## What you are asked to do
If a line in the entries below includes "zlib", show that line.

## Exercise material

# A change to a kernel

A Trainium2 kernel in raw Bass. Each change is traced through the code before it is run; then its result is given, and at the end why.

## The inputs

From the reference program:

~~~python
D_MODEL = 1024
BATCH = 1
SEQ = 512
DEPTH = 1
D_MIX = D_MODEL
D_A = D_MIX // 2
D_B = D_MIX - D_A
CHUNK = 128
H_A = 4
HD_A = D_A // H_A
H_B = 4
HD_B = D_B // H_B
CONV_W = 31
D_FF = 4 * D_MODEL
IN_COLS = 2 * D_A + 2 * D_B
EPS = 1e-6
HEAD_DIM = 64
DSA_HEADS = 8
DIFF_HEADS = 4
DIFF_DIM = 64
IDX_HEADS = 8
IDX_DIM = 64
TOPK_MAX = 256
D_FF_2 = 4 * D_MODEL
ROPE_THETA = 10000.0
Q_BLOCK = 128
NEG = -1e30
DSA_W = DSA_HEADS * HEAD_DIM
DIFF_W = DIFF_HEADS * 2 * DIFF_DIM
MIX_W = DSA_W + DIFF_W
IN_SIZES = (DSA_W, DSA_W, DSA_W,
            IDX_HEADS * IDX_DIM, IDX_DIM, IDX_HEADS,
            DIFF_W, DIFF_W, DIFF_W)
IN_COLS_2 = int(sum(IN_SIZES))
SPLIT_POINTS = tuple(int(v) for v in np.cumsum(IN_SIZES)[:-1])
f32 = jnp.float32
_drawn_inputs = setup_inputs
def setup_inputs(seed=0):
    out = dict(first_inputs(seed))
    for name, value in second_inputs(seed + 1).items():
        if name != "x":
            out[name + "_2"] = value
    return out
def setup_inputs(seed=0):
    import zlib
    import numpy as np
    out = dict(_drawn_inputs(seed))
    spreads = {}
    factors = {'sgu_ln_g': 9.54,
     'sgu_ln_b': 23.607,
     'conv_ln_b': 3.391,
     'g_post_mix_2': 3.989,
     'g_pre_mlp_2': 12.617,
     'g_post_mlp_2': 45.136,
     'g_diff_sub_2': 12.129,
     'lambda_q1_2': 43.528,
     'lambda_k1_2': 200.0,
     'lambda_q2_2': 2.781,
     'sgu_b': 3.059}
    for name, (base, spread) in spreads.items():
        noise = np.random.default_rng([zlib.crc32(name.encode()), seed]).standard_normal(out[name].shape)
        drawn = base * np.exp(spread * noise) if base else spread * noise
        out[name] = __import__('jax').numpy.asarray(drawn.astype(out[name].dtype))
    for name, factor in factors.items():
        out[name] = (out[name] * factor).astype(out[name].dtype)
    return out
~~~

## Answer to this exercise
    import zlib
        noise = np.random.default_rng([zlib.crc32(name.encode()), seed]).standard_normal(out[name].shape)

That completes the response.